- [PROBLEM TO SOLVE]: Write the listing out again, exactly as it reads below.

- [SUPPLIED INFORMATION]:

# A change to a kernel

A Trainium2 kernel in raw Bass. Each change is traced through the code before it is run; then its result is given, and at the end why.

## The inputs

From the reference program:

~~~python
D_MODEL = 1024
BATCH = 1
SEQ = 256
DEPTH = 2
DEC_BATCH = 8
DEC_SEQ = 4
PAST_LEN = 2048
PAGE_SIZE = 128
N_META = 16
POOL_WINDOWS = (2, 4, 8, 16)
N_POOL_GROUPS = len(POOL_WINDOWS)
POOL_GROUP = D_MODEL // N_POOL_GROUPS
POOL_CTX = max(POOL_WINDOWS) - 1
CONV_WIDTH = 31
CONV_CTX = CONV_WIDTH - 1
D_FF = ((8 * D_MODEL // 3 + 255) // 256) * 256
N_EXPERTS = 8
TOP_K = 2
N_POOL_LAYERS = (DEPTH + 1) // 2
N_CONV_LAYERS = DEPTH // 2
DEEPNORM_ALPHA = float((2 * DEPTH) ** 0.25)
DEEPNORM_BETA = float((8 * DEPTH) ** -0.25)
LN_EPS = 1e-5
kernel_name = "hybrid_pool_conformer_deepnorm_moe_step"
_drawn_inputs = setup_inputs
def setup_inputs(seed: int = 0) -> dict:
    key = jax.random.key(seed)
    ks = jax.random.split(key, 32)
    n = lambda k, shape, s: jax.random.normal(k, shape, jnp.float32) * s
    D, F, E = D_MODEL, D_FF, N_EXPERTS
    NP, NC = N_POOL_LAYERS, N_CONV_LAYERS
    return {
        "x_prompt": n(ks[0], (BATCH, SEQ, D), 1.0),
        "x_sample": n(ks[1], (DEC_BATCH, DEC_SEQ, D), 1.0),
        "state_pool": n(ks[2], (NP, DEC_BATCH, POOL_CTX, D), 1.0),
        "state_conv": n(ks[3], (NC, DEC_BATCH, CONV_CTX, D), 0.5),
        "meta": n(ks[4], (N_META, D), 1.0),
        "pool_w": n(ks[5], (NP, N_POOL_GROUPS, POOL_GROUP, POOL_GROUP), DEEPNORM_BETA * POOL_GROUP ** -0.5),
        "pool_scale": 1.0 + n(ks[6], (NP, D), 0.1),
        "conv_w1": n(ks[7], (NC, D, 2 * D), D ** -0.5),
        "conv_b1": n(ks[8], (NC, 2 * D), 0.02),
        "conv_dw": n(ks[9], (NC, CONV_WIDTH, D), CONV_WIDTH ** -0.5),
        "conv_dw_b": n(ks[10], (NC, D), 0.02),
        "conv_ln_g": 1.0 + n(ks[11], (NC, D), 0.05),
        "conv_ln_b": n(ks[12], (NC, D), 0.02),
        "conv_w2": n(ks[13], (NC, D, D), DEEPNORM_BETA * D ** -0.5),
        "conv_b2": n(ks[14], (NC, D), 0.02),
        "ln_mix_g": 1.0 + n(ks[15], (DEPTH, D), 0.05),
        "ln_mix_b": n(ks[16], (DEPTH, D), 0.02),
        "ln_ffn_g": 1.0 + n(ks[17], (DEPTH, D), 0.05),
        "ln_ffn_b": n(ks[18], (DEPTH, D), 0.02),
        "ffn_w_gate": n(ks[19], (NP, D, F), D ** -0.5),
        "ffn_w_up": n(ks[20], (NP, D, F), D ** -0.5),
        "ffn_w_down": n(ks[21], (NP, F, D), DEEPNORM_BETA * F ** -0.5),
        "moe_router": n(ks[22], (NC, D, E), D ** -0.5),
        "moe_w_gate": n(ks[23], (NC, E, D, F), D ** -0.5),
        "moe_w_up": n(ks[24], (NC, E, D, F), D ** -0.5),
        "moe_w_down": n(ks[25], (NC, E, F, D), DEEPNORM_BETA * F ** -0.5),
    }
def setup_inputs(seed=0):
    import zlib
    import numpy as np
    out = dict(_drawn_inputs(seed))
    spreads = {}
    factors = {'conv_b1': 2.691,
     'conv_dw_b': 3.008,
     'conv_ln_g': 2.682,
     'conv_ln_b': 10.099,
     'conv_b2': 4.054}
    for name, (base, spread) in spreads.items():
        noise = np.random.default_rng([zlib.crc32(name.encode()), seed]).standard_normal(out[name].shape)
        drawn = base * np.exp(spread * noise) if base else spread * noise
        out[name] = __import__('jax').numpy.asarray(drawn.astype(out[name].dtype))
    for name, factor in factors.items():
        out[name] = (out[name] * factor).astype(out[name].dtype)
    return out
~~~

- [OUTPUT OF THE EXERCISE]:
# A change to a kernel

A Trainium2 kernel in raw Bass. Each change is traced through the code before it is run; then its result is given, and at the end why.

## The inputs

From the reference program:

~~~python
D_MODEL = 1024
BATCH = 1
SEQ = 256
DEPTH = 2
DEC_BATCH = 8
DEC_SEQ = 4
PAST_LEN = 2048
PAGE_SIZE = 128
N_META = 16
POOL_WINDOWS = (2, 4, 8, 16)
N_POOL_GROUPS = len(POOL_WINDOWS)
POOL_GROUP = D_MODEL // N_POOL_GROUPS
POOL_CTX = max(POOL_WINDOWS) - 1
CONV_WIDTH = 31
CONV_CTX = CONV_WIDTH - 1
D_FF = ((8 * D_MODEL // 3 + 255) // 256) * 256
N_EXPERTS = 8
TOP_K = 2
N_POOL_LAYERS = (DEPTH + 1) // 2
N_CONV_LAYERS = DEPTH // 2
DEEPNORM_ALPHA = float((2 * DEPTH) ** 0.25)
DEEPNORM_BETA = float((8 * DEPTH) ** -0.25)
LN_EPS = 1e-5
kernel_name = "hybrid_pool_conformer_deepnorm_moe_step"
_drawn_inputs = setup_inputs
def setup_inputs(seed: int = 0) -> dict:
    key = jax.random.key(seed)
    ks = jax.random.split(key, 32)
    n = lambda k, shape, s: jax.random.normal(k, shape, jnp.float32) * s
    D, F, E = D_MODEL, D_FF, N_EXPERTS
    NP, NC = N_POOL_LAYERS, N_CONV_LAYERS
    return {
        "x_prompt": n(ks[0], (BATCH, SEQ, D), 1.0),
        "x_sample": n(ks[1], (DEC_BATCH, DEC_SEQ, D), 1.0),
        "state_pool": n(ks[2], (NP, DEC_BATCH, POOL_CTX, D), 1.0),
        "state_conv": n(ks[3], (NC, DEC_BATCH, CONV_CTX, D), 0.5),
        "meta": n(ks[4], (N_META, D), 1.0),
        "pool_w": n(ks[5], (NP, N_POOL_GROUPS, POOL_GROUP, POOL_GROUP), DEEPNORM_BETA * POOL_GROUP ** -0.5),
        "pool_scale": 1.0 + n(ks[6], (NP, D), 0.1),
        "conv_w1": n(ks[7], (NC, D, 2 * D), D ** -0.5),
        "conv_b1": n(ks[8], (NC, 2 * D), 0.02),
        "conv_dw": n(ks[9], (NC, CONV_WIDTH, D), CONV_WIDTH ** -0.5),
        "conv_dw_b": n(ks[10], (NC, D), 0.02),
        "conv_ln_g": 1.0 + n(ks[11], (NC, D), 0.05),
        "conv_ln_b": n(ks[12], (NC, D), 0.02),
        "conv_w2": n(ks[13], (NC, D, D), DEEPNORM_BETA * D ** -0.5),
        "conv_b2": n(ks[14], (NC, D), 0.02),
        "ln_mix_g": 1.0 + n(ks[15], (DEPTH, D), 0.05),
        "ln_mix_b": n(ks[16], (DEPTH, D), 0.02),
        "ln_ffn_g": 1.0 + n(ks[17], (DEPTH, D), 0.05),
        "ln_ffn_b": n(ks[18], (DEPTH, D), 0.02),
        "ffn_w_gate": n(ks[19], (NP, D, F), D ** -0.5),
        "ffn_w_up": n(ks[20], (NP, D, F), D ** -0.5),
        "ffn_w_down": n(ks[21], (NP, F, D), DEEPNORM_BETA * F ** -0.5),
        "moe_router": n(ks[22], (NC, D, E), D ** -0.5),
        "moe_w_gate": n(ks[23], (NC, E, D, F), D ** -0.5),
        "moe_w_up": n(ks[24], (NC, E, D, F), D ** -0.5),
        "moe_w_down": n(ks[25], (NC, E, F, D), DEEPNORM_BETA * F ** -0.5),
    }
def setup_inputs(seed=0):
    import zlib
    import numpy as np
    out = dict(_drawn_inputs(seed))
    spreads = {}
    factors = {'conv_b1': 2.691,
     'conv_dw_b': 3.008,
     'conv_ln_g': 2.682,
     'conv_ln_b': 10.099,
     'conv_b2': 4.054}
    for name, (base, spread) in spreads.items():
        noise = np.random.default_rng([zlib.crc32(name.encode()), seed]).standard_normal(out[name].shape)
        drawn = base * np.exp(spread * noise) if base else spread * noise
        out[name] = __import__('jax').numpy.asarray(drawn.astype(out[name].dtype))
    for name, factor in factors.items():
        out[name] = (out[name] * factor).astype(out[name].dtype)
    return out
~~~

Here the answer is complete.